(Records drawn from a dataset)
-- Opening Marker --
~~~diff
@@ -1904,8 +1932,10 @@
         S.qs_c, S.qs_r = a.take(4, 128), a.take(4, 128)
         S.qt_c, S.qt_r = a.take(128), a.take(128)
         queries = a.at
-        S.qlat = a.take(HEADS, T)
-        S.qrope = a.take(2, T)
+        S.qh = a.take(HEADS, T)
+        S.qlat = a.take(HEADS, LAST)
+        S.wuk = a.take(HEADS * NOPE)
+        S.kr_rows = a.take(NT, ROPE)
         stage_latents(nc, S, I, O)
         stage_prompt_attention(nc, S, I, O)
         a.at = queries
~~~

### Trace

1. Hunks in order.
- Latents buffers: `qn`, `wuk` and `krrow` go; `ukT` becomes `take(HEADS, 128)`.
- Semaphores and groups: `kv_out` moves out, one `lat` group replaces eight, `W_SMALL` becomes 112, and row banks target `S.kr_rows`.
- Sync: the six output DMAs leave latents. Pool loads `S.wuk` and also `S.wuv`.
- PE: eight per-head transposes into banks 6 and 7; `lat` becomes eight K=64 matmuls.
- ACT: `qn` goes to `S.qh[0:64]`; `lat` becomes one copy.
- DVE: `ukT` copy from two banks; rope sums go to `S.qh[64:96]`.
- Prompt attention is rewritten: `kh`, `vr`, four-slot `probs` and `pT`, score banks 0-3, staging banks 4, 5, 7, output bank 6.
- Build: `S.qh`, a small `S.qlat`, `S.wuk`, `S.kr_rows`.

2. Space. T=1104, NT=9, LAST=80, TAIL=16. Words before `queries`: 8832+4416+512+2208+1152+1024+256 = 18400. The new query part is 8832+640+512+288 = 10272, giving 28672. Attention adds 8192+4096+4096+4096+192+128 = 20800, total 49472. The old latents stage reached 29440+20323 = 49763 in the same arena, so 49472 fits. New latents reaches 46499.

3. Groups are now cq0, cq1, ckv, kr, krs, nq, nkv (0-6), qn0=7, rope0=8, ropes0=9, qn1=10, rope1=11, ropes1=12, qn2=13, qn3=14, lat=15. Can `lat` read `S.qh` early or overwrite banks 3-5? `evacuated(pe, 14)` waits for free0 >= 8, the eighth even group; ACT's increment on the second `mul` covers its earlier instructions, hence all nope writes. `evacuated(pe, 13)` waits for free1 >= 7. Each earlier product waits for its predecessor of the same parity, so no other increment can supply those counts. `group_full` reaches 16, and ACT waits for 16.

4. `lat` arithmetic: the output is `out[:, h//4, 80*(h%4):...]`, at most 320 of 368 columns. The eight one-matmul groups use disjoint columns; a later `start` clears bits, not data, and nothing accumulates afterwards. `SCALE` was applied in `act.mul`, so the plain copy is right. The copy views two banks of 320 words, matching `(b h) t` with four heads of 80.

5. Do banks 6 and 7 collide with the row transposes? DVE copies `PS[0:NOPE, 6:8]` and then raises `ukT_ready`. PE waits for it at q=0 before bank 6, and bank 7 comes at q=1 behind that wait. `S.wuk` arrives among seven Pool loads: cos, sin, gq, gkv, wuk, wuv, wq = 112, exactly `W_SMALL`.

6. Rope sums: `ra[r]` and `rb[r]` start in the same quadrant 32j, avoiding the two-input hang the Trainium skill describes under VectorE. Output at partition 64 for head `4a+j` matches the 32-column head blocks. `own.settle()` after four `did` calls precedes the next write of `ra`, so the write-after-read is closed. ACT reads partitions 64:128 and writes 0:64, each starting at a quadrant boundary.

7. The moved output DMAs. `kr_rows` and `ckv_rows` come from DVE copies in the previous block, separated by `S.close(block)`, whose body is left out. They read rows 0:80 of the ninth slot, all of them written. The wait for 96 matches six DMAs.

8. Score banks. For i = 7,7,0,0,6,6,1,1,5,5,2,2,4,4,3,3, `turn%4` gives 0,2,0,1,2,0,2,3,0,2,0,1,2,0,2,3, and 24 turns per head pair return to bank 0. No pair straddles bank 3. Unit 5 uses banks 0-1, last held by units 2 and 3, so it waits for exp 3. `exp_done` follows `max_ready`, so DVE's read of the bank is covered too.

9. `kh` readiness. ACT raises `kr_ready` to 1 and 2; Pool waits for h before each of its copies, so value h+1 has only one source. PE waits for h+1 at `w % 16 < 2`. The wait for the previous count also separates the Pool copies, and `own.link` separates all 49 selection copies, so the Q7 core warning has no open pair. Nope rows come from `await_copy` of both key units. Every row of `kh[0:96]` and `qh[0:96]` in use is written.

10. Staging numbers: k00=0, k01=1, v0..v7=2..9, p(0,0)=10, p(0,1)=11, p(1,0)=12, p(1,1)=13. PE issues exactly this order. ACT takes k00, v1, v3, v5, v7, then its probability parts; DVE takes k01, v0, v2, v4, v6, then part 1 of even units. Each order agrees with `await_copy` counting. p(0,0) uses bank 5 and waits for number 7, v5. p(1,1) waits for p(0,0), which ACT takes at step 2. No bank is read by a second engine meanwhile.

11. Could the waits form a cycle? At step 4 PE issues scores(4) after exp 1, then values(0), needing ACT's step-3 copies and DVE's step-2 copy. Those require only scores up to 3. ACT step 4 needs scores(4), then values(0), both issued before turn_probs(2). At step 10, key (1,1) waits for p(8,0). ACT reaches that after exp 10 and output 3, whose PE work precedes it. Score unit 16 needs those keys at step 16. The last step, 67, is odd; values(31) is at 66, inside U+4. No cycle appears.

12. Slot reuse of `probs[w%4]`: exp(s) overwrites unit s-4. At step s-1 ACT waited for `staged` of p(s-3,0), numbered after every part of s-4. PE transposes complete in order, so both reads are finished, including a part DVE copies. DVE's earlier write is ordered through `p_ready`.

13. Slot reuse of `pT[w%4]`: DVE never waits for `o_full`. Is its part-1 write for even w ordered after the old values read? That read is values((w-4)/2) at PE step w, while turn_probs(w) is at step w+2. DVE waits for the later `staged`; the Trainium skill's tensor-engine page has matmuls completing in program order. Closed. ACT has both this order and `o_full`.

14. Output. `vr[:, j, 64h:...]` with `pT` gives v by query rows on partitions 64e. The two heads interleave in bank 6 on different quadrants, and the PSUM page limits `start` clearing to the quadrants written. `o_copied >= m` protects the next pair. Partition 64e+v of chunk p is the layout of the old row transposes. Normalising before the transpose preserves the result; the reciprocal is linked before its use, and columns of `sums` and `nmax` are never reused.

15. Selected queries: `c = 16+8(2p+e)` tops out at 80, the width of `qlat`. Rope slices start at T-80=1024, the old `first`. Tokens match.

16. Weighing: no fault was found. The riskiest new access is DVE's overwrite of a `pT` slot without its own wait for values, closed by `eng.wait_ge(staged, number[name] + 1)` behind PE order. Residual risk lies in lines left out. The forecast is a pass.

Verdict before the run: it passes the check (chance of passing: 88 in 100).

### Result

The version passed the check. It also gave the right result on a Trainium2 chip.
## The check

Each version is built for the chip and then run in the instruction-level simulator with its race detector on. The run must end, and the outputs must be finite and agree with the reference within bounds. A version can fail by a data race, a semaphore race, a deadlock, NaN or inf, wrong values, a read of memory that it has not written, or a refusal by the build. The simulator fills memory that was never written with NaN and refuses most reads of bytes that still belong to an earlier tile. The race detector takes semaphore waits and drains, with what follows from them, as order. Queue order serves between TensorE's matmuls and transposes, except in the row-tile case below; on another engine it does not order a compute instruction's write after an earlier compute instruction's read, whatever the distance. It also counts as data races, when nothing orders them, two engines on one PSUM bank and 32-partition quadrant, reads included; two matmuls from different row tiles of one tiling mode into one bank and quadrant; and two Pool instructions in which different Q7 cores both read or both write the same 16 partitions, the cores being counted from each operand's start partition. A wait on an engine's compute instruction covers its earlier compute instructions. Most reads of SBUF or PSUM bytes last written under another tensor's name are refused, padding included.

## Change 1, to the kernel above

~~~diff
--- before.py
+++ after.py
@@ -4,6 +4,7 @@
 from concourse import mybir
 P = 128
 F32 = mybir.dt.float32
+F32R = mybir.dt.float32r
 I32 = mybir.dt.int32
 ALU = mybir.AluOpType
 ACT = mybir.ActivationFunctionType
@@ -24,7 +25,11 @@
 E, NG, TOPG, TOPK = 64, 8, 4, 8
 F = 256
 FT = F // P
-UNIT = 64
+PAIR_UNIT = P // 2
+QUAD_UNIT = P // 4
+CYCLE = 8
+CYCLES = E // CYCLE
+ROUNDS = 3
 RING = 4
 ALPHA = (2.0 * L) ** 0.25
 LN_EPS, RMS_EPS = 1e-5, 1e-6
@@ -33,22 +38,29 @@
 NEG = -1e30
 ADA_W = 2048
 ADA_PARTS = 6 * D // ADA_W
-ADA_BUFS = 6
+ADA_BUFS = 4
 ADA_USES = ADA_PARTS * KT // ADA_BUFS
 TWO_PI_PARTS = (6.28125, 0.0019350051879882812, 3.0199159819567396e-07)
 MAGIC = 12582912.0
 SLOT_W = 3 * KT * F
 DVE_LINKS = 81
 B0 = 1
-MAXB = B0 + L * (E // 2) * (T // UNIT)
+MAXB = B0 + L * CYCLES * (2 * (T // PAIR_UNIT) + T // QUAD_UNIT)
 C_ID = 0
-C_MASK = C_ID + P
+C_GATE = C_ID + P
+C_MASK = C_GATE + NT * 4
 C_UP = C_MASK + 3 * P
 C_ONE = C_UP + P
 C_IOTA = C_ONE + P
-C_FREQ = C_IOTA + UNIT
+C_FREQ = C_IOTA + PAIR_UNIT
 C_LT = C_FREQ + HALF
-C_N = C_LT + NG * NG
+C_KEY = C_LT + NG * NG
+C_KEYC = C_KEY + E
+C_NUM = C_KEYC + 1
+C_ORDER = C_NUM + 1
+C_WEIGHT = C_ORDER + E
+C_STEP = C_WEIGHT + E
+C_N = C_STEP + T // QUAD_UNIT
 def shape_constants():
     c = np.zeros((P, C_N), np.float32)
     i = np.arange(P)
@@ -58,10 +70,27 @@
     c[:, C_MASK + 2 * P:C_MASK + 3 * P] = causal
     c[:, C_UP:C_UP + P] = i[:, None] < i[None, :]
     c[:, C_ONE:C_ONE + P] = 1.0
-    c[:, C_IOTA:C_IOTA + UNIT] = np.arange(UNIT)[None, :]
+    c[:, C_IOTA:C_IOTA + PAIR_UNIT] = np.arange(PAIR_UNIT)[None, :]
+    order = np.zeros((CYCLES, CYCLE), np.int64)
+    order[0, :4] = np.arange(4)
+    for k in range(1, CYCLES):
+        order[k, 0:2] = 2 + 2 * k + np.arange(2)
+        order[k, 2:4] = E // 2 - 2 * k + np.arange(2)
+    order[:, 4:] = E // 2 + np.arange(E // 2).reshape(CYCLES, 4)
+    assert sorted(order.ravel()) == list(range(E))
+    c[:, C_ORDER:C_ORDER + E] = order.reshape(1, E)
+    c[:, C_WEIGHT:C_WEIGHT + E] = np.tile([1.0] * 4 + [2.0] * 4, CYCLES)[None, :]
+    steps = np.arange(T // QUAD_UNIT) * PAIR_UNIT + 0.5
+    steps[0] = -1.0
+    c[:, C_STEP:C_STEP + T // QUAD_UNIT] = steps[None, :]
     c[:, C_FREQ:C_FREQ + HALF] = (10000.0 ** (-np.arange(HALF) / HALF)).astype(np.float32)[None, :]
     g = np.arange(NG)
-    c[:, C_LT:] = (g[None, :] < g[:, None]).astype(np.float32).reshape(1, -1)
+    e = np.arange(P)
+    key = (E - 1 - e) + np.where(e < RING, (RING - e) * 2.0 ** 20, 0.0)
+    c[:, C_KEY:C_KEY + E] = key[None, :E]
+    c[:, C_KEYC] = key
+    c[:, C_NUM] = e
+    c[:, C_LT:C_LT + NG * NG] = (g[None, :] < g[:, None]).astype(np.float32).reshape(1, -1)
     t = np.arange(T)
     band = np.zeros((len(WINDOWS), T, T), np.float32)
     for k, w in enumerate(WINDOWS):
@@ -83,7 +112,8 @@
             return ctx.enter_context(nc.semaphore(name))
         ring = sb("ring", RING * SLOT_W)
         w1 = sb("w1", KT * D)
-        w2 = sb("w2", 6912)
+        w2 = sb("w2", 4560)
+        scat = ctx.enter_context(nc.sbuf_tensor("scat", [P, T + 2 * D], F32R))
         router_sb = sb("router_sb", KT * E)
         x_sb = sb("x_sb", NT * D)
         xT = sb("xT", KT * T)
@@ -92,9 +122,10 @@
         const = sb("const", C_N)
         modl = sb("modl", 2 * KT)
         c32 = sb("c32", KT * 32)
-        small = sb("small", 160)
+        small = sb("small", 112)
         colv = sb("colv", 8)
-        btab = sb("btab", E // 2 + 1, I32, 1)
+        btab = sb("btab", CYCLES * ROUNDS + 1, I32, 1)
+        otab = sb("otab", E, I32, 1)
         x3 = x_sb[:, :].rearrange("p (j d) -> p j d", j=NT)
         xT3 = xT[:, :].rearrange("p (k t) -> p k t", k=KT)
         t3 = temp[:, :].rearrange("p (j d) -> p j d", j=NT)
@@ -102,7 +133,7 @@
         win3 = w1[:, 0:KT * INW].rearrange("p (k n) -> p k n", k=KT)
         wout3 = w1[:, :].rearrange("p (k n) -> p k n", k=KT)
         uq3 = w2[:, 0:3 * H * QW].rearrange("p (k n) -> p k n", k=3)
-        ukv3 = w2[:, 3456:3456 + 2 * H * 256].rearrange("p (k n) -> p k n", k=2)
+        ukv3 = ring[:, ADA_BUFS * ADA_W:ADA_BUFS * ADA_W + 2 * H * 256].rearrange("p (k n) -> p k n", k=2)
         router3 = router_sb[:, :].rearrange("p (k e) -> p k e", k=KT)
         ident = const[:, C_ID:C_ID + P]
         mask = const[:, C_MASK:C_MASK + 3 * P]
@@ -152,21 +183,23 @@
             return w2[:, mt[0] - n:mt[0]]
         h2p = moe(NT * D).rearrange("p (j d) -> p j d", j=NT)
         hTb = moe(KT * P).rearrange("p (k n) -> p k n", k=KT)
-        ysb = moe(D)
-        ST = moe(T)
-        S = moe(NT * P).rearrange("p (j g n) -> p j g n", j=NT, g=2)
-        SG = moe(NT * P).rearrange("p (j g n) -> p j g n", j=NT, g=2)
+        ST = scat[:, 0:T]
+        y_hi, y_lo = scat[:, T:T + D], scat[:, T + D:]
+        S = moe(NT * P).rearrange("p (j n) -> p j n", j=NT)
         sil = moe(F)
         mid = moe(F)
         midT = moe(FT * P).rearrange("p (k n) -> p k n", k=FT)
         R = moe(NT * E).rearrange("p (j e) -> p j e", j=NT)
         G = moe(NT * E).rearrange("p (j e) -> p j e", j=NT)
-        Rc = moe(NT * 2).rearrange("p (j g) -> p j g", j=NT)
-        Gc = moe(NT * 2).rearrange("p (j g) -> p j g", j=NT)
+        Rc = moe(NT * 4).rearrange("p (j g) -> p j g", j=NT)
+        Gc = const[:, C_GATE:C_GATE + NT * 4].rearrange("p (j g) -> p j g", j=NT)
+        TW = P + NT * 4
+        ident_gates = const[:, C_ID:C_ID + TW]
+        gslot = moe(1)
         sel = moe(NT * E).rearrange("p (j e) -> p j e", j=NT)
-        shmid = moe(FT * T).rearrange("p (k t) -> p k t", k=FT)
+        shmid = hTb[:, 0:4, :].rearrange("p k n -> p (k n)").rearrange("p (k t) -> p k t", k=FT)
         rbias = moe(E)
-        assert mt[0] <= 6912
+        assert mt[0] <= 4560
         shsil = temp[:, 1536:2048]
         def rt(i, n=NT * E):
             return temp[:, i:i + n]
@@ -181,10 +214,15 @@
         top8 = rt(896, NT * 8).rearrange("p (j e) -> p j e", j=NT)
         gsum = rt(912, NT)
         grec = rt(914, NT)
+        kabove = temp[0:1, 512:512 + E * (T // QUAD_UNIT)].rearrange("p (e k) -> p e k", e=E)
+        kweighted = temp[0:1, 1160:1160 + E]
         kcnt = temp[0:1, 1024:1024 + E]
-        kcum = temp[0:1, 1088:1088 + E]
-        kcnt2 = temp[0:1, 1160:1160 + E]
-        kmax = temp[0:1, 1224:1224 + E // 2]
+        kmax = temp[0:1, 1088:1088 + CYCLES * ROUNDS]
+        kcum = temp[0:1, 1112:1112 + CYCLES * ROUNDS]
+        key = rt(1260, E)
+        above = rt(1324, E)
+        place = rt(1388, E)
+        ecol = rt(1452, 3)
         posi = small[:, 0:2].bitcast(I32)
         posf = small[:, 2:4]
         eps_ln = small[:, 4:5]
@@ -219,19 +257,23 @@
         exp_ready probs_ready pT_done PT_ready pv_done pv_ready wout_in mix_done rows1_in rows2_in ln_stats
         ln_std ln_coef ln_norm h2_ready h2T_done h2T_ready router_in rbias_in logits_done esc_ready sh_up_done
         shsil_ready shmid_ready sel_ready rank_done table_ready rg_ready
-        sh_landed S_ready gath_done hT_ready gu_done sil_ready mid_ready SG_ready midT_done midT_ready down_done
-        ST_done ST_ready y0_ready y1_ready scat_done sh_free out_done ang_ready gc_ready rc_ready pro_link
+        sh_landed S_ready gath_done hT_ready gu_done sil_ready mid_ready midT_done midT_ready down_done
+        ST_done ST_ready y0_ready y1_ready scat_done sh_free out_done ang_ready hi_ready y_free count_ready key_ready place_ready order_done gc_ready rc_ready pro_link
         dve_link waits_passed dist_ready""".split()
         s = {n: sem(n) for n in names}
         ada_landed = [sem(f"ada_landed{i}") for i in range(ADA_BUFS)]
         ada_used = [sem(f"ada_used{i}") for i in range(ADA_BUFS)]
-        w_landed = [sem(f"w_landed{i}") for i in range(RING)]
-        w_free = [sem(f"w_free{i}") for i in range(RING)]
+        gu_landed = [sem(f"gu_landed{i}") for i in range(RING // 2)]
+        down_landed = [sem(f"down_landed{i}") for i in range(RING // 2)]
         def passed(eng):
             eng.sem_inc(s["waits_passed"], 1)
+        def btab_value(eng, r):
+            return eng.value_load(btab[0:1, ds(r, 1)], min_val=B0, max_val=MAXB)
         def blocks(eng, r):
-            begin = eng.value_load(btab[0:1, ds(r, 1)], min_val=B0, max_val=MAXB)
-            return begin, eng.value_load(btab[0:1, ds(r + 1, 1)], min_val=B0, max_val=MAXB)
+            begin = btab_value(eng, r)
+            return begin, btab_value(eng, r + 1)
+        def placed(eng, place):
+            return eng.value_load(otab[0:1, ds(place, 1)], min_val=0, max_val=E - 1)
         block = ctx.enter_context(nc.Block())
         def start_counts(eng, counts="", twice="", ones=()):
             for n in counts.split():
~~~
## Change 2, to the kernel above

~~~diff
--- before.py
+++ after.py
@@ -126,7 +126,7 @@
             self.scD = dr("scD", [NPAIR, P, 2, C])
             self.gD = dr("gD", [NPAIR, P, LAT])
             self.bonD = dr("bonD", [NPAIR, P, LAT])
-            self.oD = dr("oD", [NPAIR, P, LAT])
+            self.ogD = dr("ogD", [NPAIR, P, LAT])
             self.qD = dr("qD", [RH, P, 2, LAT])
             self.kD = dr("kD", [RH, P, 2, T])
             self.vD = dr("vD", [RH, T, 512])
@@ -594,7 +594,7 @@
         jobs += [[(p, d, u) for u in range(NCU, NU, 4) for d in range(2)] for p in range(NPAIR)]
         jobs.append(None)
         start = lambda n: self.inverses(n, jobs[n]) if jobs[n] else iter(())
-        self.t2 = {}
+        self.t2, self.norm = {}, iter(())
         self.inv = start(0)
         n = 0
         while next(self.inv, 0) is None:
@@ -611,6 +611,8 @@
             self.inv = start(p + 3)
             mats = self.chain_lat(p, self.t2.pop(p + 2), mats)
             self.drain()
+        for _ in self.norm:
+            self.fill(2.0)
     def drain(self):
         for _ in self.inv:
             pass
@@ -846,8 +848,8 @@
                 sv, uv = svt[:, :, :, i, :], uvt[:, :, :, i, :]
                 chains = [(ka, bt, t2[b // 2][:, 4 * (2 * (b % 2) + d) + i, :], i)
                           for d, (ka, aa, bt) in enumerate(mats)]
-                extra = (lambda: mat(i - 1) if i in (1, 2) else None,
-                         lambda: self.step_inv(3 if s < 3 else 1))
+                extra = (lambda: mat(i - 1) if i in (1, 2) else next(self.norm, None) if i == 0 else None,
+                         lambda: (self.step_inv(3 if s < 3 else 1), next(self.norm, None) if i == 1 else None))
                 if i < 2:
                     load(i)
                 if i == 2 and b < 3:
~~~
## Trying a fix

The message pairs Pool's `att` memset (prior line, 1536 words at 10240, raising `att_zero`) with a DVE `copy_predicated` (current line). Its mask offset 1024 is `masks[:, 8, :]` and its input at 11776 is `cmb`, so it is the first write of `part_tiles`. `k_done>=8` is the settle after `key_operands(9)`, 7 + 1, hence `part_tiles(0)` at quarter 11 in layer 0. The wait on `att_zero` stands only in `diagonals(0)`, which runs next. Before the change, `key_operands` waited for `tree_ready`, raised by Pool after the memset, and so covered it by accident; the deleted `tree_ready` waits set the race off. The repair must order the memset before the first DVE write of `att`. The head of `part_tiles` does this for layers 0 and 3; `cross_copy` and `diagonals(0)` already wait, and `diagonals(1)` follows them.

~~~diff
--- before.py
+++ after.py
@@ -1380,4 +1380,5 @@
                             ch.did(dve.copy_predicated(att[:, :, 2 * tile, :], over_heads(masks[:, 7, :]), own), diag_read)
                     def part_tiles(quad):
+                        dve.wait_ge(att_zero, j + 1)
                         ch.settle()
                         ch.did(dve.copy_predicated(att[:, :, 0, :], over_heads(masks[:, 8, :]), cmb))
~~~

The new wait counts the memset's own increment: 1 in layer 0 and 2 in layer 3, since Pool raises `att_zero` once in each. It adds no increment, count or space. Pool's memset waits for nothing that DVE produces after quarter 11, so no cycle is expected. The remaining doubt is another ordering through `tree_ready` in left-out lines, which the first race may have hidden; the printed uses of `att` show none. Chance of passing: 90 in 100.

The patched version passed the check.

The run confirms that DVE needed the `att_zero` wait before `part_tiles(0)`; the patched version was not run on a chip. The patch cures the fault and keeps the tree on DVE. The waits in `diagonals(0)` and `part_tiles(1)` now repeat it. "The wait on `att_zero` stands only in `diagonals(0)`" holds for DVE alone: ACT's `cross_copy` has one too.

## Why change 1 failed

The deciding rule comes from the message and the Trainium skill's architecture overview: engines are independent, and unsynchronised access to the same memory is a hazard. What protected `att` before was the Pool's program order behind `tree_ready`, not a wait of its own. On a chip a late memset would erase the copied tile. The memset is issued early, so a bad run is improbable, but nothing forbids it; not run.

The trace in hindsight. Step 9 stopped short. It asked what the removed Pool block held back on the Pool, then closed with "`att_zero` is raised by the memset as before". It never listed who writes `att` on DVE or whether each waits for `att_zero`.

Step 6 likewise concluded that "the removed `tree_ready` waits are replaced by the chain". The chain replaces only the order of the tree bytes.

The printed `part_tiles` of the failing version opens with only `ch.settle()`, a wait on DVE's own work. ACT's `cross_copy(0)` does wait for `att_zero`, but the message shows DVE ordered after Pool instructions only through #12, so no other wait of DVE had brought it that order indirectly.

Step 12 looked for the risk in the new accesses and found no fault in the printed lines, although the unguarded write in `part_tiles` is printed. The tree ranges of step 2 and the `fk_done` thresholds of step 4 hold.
-- Closing Marker --
What needs to be done. All that is wanted is the run of lines from the start of the data through the line containing "- Sync: the", copied word for word.

Your solution.
~~~diff
@@ -1904,8 +1932,10 @@
         S.qs_c, S.qs_r = a.take(4, 128), a.take(4, 128)
         S.qt_c, S.qt_r = a.take(128), a.take(128)
         queries = a.at
-        S.qlat = a.take(HEADS, T)
-        S.qrope = a.take(2, T)
+        S.qh = a.take(HEADS, T)
+        S.qlat = a.take(HEADS, LAST)
+        S.wuk = a.take(HEADS * NOPE)
+        S.kr_rows = a.take(NT, ROPE)
         stage_latents(nc, S, I, O)
         stage_prompt_attention(nc, S, I, O)
         a.at = queries
~~~

### Trace

1. Hunks in order.
- Latents buffers: `qn`, `wuk` and `krrow` go; `ukT` becomes `take(HEADS, 128)`.
- Semaphores and groups: `kv_out` moves out, one `lat` group replaces eight, `W_SMALL` becomes 112, and row banks target `S.kr_rows`.
- Sync: the six output DMAs leave latents. Pool loads `S.wuk` and also `S.wuv`.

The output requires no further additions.